■ Exercise objective
The answer must be every line of the records below that holds the word "junk".

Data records
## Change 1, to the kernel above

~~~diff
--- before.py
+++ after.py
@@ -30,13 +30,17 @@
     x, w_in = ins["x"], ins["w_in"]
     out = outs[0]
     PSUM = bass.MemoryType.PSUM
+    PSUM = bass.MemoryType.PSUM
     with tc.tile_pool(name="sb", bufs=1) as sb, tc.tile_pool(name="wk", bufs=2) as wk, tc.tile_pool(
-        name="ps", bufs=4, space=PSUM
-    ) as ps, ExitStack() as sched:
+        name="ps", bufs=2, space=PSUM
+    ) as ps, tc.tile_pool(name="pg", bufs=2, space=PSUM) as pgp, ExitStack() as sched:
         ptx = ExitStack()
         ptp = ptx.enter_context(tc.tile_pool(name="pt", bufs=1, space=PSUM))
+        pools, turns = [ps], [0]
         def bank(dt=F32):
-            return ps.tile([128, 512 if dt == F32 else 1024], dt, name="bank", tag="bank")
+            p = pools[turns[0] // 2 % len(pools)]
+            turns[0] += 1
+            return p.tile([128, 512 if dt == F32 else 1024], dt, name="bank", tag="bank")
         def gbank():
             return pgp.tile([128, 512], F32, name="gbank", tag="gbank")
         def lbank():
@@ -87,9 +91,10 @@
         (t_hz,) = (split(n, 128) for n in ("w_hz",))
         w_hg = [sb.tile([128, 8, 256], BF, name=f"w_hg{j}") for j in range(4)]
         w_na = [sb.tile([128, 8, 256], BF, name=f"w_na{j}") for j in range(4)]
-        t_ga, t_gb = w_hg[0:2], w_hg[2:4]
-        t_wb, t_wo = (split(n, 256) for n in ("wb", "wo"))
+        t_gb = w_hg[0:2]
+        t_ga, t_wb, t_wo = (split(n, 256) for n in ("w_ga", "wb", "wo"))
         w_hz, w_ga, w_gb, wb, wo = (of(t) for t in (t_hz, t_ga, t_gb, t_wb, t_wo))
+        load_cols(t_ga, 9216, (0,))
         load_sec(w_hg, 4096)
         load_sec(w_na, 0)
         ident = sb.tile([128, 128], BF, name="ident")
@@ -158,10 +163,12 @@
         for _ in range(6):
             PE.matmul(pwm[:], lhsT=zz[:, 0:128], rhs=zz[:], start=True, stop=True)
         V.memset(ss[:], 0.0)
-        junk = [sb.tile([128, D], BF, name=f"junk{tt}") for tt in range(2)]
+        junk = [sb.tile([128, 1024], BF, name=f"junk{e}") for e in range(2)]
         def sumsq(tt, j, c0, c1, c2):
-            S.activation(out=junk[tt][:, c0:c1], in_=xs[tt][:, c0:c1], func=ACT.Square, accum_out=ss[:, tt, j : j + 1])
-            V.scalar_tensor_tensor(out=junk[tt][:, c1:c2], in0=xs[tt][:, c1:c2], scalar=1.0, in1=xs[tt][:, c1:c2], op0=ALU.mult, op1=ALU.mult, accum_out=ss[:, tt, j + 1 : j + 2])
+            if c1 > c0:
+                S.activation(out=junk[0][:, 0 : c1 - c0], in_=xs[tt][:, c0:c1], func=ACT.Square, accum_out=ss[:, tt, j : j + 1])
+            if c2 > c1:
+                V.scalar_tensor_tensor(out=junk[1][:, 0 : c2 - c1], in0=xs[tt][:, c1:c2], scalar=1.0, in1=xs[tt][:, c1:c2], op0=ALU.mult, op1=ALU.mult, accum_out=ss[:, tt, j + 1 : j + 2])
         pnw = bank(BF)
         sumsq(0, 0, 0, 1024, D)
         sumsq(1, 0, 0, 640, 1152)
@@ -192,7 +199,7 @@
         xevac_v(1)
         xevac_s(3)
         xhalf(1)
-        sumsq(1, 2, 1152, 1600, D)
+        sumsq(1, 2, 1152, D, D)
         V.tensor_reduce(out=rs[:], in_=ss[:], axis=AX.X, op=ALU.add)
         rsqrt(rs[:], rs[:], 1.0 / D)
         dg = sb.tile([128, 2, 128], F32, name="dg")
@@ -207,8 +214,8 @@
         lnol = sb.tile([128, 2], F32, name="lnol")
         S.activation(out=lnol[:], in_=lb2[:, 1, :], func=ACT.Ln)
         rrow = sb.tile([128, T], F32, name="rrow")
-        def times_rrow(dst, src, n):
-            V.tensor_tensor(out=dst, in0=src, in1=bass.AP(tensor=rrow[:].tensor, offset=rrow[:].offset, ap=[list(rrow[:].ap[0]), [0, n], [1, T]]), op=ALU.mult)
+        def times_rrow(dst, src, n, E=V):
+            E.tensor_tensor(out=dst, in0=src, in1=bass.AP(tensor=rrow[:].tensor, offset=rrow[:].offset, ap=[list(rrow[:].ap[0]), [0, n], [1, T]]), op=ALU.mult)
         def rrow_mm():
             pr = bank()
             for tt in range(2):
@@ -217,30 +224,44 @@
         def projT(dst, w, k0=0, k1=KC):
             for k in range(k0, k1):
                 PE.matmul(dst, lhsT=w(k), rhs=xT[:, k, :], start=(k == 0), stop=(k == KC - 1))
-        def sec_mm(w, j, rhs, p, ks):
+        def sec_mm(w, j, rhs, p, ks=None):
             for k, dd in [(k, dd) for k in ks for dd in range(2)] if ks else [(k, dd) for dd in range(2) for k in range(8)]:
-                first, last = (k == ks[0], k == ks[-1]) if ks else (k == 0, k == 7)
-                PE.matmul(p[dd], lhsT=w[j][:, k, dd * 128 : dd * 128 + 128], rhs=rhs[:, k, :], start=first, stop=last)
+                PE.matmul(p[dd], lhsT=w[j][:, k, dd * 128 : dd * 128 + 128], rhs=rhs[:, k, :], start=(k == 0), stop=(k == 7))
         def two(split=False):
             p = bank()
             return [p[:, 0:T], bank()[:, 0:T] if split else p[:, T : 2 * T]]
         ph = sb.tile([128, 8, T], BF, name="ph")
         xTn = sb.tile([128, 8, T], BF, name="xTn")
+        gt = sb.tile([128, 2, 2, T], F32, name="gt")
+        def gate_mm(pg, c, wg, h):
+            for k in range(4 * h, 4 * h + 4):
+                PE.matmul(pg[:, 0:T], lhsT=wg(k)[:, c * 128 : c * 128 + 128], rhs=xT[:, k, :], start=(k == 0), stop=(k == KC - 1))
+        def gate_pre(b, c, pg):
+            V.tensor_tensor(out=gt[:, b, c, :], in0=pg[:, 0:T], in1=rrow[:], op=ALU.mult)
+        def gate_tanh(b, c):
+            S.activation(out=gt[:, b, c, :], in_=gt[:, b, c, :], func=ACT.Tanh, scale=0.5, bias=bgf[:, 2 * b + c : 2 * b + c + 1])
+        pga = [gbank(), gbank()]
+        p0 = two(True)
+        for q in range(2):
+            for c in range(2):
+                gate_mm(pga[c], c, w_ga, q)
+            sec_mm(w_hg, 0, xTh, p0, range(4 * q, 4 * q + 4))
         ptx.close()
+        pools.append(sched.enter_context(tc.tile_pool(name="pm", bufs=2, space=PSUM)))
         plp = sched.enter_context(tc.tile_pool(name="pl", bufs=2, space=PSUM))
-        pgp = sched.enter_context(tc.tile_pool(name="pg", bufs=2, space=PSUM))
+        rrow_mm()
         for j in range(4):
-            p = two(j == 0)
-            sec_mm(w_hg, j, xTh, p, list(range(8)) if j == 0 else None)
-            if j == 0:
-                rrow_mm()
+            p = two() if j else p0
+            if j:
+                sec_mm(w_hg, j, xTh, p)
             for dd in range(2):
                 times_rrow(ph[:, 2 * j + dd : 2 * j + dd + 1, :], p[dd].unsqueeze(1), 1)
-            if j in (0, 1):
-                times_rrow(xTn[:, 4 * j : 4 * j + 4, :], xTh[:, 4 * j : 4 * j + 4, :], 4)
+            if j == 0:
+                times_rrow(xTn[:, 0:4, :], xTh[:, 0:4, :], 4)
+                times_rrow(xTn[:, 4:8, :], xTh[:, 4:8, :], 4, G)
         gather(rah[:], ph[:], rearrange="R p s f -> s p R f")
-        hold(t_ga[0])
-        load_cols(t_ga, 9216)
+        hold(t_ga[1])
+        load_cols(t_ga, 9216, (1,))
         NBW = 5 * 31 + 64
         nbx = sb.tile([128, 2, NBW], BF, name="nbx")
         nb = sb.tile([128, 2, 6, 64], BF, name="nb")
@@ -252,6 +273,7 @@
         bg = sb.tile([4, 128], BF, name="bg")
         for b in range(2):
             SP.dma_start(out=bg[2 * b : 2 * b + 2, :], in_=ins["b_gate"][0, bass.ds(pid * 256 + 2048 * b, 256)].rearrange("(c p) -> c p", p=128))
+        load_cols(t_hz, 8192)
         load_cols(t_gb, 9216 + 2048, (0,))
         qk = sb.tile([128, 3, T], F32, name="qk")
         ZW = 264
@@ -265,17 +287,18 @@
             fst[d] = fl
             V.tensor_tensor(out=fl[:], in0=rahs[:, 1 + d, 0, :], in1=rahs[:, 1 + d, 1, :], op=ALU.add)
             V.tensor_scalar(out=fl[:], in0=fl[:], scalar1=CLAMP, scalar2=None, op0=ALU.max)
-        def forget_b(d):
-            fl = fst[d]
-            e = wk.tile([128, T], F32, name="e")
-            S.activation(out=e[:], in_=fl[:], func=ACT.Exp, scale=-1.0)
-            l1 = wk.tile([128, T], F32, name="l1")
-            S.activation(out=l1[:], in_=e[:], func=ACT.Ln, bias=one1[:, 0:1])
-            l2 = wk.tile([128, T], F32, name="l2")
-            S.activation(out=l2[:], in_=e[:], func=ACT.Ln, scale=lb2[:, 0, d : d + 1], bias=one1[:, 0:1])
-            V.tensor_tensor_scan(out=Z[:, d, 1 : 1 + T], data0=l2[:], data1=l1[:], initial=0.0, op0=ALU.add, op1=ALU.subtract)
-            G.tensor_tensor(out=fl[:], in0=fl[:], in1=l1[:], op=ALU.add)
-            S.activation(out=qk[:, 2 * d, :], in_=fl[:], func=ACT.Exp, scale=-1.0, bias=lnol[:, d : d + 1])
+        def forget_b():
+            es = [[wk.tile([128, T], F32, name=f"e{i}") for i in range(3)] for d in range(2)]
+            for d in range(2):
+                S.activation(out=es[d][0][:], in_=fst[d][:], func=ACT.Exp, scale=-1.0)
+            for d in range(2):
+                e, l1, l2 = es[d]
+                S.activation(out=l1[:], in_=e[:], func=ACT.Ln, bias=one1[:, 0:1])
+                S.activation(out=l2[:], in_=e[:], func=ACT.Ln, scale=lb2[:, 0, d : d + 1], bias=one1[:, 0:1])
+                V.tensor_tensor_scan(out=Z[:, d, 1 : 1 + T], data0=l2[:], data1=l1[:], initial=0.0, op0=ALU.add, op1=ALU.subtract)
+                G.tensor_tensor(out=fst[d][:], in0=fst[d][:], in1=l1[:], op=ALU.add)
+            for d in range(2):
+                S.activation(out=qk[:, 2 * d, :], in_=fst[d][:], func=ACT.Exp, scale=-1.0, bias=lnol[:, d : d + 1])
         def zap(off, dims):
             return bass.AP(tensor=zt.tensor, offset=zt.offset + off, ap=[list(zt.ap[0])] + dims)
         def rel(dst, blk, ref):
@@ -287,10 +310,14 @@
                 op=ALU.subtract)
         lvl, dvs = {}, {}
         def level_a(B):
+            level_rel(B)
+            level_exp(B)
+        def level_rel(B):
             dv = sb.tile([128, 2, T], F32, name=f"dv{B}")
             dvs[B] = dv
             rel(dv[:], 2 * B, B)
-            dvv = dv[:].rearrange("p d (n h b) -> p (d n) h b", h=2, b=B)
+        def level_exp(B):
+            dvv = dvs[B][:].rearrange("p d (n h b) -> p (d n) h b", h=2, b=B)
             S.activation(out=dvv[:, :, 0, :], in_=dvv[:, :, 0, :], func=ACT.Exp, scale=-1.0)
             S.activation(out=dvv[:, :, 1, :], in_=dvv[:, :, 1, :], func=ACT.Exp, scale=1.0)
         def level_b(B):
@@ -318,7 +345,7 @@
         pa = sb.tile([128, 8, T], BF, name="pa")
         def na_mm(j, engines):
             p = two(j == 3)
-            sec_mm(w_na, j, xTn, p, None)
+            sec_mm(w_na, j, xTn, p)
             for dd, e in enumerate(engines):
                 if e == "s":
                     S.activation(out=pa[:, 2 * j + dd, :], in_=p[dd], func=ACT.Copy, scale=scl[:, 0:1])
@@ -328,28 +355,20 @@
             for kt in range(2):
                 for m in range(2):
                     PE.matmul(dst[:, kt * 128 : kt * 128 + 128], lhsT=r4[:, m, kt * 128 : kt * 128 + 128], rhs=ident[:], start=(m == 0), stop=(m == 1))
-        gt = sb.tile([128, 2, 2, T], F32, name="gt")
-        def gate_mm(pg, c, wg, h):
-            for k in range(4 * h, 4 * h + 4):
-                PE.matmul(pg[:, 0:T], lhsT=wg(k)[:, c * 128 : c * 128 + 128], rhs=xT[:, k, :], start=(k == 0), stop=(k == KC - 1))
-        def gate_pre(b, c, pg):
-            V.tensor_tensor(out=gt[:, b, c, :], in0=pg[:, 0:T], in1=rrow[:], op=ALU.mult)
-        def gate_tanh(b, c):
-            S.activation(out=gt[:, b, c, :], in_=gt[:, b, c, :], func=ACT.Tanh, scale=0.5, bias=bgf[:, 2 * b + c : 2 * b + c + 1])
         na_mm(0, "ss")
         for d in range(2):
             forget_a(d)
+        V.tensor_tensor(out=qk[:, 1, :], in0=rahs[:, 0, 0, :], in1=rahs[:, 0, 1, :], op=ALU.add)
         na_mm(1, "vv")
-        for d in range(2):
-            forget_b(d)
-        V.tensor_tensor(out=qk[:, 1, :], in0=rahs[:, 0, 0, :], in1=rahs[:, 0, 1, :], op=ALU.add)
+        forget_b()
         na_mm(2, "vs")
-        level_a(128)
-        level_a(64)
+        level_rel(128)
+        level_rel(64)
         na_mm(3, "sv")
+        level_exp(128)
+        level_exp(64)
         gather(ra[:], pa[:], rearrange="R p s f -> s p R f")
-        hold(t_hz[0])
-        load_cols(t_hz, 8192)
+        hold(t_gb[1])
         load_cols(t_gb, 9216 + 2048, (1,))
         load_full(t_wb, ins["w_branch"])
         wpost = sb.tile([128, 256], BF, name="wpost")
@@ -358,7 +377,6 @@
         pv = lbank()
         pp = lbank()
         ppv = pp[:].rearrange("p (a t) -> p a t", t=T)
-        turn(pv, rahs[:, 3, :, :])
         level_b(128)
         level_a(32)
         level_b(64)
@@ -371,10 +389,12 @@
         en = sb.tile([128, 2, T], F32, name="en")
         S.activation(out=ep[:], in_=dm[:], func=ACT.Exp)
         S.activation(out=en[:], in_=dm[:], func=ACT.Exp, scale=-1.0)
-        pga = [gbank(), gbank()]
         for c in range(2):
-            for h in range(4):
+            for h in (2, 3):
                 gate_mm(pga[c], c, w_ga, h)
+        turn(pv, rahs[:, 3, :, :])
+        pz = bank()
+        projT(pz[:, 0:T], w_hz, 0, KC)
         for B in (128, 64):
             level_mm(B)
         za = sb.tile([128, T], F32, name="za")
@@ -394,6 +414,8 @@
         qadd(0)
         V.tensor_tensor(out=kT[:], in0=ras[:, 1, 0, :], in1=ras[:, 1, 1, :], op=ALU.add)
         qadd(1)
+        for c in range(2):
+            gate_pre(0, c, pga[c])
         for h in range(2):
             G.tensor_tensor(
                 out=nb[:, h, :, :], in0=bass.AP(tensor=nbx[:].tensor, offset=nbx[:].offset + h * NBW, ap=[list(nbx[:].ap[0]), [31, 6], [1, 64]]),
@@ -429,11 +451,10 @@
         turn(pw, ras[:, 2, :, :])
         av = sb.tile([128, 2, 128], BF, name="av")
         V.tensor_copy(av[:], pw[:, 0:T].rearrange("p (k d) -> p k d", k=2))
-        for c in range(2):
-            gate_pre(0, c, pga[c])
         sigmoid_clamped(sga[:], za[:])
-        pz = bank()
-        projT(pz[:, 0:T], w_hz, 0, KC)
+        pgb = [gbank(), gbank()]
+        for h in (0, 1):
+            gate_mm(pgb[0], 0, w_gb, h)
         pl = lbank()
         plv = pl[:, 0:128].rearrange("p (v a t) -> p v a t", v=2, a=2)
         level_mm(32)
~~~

■ Answer to this problem
-        junk = [sb.tile([128, D], BF, name=f"junk{tt}") for tt in range(2)]
+        junk = [sb.tile([128, 1024], BF, name=f"junk{e}") for e in range(2)]
-            S.activation(out=junk[tt][:, c0:c1], in_=xs[tt][:, c0:c1], func=ACT.Square, accum_out=ss[:, tt, j : j + 1])
-            V.scalar_tensor_tensor(out=junk[tt][:, c1:c2], in0=xs[tt][:, c1:c2], scalar=1.0, in1=xs[tt][:, c1:c2], op0=ALU.mult, op1=ALU.mult, accum_out=ss[:, tt, j + 1 : j + 2])
+                S.activation(out=junk[0][:, 0 : c1 - c0], in_=xs[tt][:, c0:c1], func=ACT.Square, accum_out=ss[:, tt, j : j + 1])
+                V.scalar_tensor_tensor(out=junk[1][:, 0 : c2 - c1], in0=xs[tt][:, c1:c2], scalar=1.0, in1=xs[tt][:, c1:c2], op0=ALU.mult, op1=ALU.mult, accum_out=ss[:, tt, j + 1 : j + 2])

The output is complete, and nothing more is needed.